• [Exercise directions]
Beneath this task are records; print exactly the stretch of them from the line with "DEC_SEQ = 32" through the line with "MIX_WIDTH = A_WIDTH + B_WIDTH + C_WIDTH", both ends included.

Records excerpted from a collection
☆ ☆ ☆ ☆
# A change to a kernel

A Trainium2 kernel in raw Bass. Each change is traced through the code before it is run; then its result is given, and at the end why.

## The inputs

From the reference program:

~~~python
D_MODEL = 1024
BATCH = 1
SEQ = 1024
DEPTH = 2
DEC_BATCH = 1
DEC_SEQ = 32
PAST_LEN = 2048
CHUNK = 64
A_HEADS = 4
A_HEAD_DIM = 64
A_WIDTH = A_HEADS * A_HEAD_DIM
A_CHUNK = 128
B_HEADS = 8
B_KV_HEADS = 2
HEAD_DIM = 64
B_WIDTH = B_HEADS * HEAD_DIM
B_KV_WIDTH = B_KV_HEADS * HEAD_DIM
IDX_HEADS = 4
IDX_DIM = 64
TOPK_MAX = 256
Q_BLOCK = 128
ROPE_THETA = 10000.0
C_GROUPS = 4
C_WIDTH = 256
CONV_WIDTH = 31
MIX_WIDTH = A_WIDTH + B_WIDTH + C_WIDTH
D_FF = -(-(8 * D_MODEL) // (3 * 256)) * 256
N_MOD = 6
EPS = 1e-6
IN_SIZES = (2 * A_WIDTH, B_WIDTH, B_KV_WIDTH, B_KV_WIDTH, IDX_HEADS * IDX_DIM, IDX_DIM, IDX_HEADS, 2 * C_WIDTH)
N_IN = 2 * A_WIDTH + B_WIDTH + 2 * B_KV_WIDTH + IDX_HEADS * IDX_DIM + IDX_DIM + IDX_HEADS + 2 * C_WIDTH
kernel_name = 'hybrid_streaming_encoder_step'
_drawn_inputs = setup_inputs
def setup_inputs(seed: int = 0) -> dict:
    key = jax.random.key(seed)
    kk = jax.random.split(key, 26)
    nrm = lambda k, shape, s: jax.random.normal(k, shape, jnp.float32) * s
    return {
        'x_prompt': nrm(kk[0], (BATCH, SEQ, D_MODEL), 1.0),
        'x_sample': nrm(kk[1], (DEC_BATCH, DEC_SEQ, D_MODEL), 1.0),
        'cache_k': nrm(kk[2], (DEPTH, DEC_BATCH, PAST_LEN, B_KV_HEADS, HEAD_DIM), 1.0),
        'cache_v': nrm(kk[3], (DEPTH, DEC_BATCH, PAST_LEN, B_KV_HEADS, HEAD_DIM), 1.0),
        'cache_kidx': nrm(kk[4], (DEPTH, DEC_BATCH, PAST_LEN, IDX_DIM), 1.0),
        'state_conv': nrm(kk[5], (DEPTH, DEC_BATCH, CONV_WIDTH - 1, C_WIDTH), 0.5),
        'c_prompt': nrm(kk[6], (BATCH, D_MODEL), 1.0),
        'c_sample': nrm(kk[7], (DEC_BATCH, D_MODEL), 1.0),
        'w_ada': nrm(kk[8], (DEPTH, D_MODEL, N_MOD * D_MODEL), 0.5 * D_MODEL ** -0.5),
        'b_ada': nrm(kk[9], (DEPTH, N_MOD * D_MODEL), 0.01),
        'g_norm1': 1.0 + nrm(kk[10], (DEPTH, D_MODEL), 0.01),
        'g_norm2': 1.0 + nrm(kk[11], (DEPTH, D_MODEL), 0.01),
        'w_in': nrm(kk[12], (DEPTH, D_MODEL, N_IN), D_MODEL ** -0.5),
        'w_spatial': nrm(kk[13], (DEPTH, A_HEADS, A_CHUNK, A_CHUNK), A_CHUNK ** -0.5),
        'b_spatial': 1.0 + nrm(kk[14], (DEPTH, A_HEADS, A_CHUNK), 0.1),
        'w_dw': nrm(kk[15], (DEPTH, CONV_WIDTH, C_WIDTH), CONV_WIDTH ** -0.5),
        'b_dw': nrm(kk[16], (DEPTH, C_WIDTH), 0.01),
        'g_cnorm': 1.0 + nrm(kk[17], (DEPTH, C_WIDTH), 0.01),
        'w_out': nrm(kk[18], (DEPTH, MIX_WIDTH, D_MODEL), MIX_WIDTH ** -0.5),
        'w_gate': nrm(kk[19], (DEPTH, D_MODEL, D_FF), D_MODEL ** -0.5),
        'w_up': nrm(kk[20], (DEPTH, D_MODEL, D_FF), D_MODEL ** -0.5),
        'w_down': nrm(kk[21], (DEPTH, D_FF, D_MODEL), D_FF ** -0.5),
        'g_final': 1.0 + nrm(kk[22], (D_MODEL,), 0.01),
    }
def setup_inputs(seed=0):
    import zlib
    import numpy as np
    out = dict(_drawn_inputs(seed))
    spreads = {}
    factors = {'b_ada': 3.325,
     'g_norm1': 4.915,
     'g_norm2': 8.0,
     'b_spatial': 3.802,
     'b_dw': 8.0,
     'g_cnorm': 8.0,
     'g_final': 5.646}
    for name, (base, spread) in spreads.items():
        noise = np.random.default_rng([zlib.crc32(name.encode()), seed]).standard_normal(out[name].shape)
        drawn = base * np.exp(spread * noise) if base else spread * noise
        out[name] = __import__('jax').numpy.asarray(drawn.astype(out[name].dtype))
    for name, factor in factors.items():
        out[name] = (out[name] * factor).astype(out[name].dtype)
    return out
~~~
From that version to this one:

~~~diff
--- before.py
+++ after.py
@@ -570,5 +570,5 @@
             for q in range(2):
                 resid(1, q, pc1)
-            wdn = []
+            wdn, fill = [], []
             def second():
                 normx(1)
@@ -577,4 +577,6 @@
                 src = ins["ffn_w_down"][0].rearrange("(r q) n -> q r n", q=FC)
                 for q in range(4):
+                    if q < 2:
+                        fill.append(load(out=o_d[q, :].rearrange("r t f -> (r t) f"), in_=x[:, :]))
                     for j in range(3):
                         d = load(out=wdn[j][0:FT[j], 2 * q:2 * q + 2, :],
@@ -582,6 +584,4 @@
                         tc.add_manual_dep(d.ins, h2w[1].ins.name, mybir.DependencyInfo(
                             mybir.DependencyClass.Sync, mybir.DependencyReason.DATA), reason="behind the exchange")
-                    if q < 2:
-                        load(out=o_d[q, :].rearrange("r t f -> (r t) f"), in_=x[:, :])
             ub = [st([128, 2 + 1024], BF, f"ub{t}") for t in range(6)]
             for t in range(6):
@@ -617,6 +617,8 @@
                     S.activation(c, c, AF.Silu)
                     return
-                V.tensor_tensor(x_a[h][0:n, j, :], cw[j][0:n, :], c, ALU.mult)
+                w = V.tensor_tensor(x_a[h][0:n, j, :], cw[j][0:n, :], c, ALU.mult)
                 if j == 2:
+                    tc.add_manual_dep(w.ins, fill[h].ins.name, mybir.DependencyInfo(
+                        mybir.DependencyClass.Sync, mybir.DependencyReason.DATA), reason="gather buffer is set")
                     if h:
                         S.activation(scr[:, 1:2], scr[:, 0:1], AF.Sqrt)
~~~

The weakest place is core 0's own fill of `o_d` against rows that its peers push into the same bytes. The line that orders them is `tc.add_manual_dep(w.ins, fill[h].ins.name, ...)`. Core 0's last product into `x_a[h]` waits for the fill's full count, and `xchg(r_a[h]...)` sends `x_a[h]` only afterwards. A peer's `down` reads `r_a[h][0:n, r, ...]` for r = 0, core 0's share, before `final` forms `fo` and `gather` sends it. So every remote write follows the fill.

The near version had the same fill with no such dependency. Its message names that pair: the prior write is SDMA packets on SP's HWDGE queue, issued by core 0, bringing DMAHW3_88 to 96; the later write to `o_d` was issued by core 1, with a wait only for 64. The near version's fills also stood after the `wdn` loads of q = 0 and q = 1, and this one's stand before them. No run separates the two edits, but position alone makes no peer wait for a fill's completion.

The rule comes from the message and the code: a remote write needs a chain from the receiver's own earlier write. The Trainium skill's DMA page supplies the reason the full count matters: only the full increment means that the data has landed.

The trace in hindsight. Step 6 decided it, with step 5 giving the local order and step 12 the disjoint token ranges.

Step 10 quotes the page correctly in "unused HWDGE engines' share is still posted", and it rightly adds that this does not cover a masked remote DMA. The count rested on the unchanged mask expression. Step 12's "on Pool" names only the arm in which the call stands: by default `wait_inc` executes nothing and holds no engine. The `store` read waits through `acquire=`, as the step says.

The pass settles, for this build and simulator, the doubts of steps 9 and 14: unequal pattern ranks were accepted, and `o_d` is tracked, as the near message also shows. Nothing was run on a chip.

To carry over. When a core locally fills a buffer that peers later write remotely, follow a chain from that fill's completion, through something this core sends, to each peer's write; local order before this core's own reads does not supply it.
☆ ☆ ☆ ☆
• [Answer box]
DEC_SEQ = 32
PAST_LEN = 2048
CHUNK = 64
A_HEADS = 4
A_HEAD_DIM = 64
A_WIDTH = A_HEADS * A_HEAD_DIM
A_CHUNK = 128
B_HEADS = 8
B_KV_HEADS = 2
HEAD_DIM = 64
B_WIDTH = B_HEADS * HEAD_DIM
B_KV_WIDTH = B_KV_HEADS * HEAD_DIM
IDX_HEADS = 4
IDX_DIM = 64
TOPK_MAX = 256
Q_BLOCK = 128
ROPE_THETA = 10000.0
C_GROUPS = 4
C_WIDTH = 256
CONV_WIDTH = 31
MIX_WIDTH = A_WIDTH + B_WIDTH + C_WIDTH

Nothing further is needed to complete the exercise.